• **Exercise description**
Look through the material below and give the number of lines where the string "keeps" occurs, with nothing added.

• **Material provided**
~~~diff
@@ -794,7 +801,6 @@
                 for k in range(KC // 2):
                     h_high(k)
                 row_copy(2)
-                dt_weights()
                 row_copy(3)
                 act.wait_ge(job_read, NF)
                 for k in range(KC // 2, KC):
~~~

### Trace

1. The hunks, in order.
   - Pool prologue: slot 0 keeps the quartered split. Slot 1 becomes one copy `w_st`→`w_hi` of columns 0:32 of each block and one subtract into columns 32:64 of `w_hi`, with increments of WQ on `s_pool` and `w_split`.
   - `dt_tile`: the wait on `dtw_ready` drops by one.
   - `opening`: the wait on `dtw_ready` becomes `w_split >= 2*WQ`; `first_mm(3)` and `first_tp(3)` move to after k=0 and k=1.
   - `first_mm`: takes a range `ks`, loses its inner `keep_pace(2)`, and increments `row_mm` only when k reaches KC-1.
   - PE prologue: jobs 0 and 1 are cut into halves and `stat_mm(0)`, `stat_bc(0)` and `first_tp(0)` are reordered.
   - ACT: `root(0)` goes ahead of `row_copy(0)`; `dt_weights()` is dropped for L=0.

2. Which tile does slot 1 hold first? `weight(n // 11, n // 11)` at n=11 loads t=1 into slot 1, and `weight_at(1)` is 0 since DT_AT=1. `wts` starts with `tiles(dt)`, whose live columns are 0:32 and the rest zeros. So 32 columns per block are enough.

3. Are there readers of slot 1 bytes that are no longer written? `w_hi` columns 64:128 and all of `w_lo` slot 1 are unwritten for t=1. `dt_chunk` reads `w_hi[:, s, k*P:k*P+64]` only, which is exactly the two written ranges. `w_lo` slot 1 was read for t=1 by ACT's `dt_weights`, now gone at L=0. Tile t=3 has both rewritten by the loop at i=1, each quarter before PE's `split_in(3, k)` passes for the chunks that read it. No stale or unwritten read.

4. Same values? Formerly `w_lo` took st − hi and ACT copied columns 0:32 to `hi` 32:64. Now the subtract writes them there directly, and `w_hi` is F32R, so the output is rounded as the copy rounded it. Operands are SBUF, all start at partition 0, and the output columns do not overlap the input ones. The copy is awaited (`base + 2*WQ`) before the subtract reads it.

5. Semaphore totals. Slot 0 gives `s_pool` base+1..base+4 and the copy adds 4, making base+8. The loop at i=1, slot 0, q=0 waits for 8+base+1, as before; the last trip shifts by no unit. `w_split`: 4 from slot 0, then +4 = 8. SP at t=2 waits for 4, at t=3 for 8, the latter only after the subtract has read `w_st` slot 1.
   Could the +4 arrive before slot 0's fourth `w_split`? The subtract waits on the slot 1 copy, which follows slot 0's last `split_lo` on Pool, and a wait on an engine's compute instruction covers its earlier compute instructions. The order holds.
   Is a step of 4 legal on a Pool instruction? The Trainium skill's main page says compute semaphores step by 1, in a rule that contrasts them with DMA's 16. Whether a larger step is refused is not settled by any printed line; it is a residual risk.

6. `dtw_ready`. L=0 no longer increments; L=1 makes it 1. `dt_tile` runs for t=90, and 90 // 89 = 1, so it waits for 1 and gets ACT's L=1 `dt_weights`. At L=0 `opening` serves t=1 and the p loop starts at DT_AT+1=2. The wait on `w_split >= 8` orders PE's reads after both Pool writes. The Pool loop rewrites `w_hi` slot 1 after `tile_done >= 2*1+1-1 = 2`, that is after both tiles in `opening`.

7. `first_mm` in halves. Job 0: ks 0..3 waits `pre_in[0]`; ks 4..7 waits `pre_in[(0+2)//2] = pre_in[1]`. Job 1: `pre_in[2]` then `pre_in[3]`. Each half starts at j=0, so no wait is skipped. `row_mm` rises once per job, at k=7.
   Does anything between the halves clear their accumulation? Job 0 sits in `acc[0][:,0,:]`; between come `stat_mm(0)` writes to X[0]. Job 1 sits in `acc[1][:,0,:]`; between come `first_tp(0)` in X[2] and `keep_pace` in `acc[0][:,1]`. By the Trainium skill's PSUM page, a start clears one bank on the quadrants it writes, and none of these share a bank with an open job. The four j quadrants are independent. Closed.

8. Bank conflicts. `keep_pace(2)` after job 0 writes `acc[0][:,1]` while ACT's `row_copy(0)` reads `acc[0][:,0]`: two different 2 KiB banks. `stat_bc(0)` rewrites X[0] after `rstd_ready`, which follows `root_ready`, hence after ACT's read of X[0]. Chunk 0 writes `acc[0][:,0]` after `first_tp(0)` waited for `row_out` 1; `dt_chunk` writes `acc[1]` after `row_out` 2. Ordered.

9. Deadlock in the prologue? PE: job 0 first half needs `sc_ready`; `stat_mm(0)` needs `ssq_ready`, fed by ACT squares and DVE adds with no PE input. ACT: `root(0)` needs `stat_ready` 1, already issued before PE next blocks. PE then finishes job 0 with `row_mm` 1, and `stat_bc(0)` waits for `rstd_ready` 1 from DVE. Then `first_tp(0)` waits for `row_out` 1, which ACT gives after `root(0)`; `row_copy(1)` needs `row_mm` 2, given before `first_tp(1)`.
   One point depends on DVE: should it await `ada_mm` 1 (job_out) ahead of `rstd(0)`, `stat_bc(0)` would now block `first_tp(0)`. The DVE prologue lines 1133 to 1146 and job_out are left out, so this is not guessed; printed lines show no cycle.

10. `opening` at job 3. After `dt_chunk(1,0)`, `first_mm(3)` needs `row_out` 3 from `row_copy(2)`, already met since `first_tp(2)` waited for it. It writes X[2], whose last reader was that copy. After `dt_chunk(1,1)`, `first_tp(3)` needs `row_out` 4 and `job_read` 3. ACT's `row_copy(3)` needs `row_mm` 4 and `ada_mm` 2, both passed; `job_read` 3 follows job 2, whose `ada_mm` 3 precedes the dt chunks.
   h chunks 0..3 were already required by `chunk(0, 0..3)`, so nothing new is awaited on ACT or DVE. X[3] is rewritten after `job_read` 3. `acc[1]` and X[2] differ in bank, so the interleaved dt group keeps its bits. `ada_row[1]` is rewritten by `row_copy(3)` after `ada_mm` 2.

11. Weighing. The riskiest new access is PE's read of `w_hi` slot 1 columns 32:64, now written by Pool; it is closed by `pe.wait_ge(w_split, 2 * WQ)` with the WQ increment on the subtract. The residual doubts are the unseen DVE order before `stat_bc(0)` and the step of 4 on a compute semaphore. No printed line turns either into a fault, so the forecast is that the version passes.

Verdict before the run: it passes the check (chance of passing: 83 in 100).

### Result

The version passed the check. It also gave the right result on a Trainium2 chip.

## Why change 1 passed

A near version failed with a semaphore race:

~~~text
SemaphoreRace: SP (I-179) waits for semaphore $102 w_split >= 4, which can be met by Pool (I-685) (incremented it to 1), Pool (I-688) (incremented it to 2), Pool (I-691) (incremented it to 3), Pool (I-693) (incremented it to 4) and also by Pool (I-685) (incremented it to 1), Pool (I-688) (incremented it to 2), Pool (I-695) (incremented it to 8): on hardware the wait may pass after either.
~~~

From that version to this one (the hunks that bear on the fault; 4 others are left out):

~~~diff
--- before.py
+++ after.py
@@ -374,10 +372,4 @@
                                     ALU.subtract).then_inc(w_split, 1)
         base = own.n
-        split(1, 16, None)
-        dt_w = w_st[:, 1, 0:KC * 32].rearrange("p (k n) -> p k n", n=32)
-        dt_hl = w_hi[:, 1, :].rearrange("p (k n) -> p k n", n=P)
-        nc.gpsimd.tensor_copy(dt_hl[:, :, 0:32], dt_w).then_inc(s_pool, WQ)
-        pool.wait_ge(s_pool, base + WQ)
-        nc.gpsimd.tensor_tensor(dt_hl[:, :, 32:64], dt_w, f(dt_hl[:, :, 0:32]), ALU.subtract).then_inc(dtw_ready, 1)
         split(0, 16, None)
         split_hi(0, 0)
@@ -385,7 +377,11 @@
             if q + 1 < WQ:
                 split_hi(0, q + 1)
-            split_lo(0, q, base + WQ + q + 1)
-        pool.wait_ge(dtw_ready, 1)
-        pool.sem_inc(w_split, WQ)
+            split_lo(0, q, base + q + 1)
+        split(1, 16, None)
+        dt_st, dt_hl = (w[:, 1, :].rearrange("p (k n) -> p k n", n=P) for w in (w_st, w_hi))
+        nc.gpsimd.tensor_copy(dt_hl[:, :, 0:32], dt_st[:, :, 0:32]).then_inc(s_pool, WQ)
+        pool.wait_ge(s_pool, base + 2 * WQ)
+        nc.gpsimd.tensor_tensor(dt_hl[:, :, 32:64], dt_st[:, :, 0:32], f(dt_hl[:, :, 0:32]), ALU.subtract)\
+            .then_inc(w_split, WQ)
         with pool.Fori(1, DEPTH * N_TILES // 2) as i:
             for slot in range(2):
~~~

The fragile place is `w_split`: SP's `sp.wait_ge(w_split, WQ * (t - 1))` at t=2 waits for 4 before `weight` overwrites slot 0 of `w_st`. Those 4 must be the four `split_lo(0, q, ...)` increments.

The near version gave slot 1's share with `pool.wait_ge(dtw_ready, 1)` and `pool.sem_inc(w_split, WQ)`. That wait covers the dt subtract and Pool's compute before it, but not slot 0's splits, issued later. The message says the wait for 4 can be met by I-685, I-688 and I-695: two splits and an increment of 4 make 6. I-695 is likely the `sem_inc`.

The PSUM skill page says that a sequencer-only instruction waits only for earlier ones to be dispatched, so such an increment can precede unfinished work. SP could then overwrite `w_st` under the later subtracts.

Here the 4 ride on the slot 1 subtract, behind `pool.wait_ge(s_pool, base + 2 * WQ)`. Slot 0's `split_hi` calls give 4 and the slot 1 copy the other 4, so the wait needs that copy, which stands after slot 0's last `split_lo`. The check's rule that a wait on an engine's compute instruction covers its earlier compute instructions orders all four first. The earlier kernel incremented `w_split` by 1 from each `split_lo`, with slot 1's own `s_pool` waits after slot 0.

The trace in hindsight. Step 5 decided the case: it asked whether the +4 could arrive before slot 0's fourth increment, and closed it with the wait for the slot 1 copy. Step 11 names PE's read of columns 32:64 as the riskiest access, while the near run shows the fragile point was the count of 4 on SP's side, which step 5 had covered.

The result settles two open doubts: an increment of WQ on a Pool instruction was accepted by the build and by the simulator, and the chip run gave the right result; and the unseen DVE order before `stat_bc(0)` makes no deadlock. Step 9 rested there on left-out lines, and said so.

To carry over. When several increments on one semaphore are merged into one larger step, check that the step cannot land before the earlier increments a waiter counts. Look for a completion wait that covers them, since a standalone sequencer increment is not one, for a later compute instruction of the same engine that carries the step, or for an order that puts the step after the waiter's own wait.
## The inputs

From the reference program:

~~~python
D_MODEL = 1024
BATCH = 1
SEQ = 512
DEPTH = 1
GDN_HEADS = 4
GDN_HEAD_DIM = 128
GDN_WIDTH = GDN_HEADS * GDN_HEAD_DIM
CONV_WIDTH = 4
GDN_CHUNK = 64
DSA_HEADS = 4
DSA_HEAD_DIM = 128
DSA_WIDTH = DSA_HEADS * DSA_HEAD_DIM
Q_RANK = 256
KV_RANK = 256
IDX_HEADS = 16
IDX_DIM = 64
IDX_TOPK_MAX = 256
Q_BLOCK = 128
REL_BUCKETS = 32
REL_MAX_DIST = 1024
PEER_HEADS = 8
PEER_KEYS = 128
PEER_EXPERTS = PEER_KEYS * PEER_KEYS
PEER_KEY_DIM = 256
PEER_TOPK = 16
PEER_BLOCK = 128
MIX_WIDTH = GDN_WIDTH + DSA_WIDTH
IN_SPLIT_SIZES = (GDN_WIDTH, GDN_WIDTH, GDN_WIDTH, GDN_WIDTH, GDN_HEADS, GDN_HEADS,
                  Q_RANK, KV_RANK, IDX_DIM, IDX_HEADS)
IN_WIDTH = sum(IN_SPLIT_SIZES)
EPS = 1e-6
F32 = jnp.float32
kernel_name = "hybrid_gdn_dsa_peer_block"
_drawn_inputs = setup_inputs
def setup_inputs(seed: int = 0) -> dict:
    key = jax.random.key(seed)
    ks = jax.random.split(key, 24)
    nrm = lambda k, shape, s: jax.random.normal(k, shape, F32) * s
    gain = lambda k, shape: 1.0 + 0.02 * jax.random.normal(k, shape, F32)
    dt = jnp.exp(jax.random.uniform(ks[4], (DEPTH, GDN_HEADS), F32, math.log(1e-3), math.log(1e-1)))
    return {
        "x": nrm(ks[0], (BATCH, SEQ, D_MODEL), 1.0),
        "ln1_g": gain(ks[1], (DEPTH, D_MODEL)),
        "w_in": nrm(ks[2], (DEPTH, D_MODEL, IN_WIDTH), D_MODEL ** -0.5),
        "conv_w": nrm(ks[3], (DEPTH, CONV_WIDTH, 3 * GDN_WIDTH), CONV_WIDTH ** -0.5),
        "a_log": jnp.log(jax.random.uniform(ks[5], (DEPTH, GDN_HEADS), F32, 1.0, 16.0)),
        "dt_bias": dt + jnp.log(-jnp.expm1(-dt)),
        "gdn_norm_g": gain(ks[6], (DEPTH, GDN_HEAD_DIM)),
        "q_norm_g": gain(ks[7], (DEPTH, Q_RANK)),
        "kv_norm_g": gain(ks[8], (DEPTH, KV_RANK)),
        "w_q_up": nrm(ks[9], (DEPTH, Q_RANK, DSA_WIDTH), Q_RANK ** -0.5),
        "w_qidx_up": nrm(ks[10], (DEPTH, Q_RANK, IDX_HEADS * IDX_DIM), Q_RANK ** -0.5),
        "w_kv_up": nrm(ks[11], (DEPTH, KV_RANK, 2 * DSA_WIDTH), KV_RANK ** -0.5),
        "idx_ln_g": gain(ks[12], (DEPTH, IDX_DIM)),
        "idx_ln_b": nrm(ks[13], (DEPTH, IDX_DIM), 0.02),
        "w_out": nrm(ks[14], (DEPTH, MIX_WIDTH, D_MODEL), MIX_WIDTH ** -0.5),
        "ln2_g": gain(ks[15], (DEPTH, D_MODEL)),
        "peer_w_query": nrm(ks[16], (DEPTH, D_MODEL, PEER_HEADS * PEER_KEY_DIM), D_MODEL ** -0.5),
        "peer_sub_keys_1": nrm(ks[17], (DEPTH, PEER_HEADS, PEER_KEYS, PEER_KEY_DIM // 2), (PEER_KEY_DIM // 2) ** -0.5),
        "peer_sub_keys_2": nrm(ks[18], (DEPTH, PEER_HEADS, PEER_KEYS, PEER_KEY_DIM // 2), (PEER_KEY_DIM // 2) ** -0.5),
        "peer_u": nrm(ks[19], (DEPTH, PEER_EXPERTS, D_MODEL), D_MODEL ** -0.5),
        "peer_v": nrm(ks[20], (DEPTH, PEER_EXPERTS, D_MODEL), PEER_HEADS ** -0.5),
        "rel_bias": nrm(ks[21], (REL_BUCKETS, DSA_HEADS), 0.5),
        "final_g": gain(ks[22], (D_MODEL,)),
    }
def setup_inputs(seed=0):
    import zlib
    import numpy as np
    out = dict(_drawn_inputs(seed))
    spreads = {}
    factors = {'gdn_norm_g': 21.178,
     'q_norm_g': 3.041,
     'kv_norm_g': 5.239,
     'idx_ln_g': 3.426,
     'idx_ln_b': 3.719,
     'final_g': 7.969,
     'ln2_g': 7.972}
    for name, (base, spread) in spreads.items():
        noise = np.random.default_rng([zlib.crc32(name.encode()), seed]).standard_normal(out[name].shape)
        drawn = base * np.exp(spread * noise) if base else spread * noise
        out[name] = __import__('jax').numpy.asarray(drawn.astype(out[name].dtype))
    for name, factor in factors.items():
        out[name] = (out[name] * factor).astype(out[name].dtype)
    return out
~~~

• **Result below**
2